_About this exercise_
In the records below, begin at the line containing "8, 9)), cycle(slots))" and end at the line containing "## Why change 1 failed"; quote every line in that span exactly, including both boundary lines, and no others.

(Dataset entries)
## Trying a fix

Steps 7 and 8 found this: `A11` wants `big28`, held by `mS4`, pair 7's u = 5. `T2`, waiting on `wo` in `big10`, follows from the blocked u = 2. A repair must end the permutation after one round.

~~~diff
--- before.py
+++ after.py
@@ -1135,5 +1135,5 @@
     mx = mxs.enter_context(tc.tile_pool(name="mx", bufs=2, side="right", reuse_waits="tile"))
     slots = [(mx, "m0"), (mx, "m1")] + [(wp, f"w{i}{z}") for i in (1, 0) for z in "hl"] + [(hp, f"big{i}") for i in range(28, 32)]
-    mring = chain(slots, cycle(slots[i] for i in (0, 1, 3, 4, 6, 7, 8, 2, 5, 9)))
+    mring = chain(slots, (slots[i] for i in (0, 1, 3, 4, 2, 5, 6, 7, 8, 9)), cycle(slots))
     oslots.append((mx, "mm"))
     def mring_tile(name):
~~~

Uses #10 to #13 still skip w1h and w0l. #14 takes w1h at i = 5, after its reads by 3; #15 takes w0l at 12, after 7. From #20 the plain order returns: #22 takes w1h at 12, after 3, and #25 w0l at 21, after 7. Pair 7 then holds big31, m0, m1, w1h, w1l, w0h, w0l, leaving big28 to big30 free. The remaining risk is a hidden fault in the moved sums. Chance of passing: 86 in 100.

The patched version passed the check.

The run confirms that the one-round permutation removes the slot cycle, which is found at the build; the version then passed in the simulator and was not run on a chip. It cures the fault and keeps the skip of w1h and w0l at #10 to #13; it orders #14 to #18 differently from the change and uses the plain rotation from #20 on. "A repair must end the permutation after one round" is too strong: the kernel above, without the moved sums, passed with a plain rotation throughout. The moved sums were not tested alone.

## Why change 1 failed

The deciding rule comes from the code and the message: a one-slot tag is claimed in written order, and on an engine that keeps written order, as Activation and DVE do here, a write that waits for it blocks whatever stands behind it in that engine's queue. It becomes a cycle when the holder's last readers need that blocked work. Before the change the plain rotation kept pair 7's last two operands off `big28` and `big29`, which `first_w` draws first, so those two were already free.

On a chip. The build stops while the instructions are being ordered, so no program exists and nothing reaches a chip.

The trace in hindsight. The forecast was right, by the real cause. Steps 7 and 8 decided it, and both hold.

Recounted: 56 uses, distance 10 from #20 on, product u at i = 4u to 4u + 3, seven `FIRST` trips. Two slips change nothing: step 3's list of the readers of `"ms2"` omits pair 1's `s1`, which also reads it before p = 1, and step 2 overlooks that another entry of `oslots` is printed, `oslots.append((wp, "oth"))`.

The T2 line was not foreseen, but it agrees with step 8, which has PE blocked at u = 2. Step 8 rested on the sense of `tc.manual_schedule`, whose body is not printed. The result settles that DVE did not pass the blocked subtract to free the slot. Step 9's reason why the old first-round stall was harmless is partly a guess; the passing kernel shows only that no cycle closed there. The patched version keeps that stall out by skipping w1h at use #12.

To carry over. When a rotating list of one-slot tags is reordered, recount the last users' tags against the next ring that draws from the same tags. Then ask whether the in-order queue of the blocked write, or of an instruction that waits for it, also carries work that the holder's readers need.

_Answer_
+    mring = chain(slots, (slots[i] for i in (0, 1, 3, 4, 2, 5, 6, 7, 8, 9)), cycle(slots))
     oslots.append((mx, "mm"))
     def mring_tile(name):
~~~

Uses #10 to #13 still skip w1h and w0l. #14 takes w1h at i = 5, after its reads by 3; #15 takes w0l at 12, after 7. From #20 the plain order returns: #22 takes w1h at 12, after 3, and #25 w0l at 21, after 7. Pair 7 then holds big31, m0, m1, w1h, w1l, w0h, w0l, leaving big28 to big30 free. The remaining risk is a hidden fault in the moved sums. Chance of passing: 86 in 100.

The patched version passed the check.

The run confirms that the one-round permutation removes the slot cycle, which is found at the build; the version then passed in the simulator and was not run on a chip. It cures the fault and keeps the skip of w1h and w0l at #10 to #13; it orders #14 to #18 differently from the change and uses the plain rotation from #20 on. "A repair must end the permutation after one round" is too strong: the kernel above, without the moved sums, passed with a plain rotation throughout. The moved sums were not tested alone.

## Why change 1 failed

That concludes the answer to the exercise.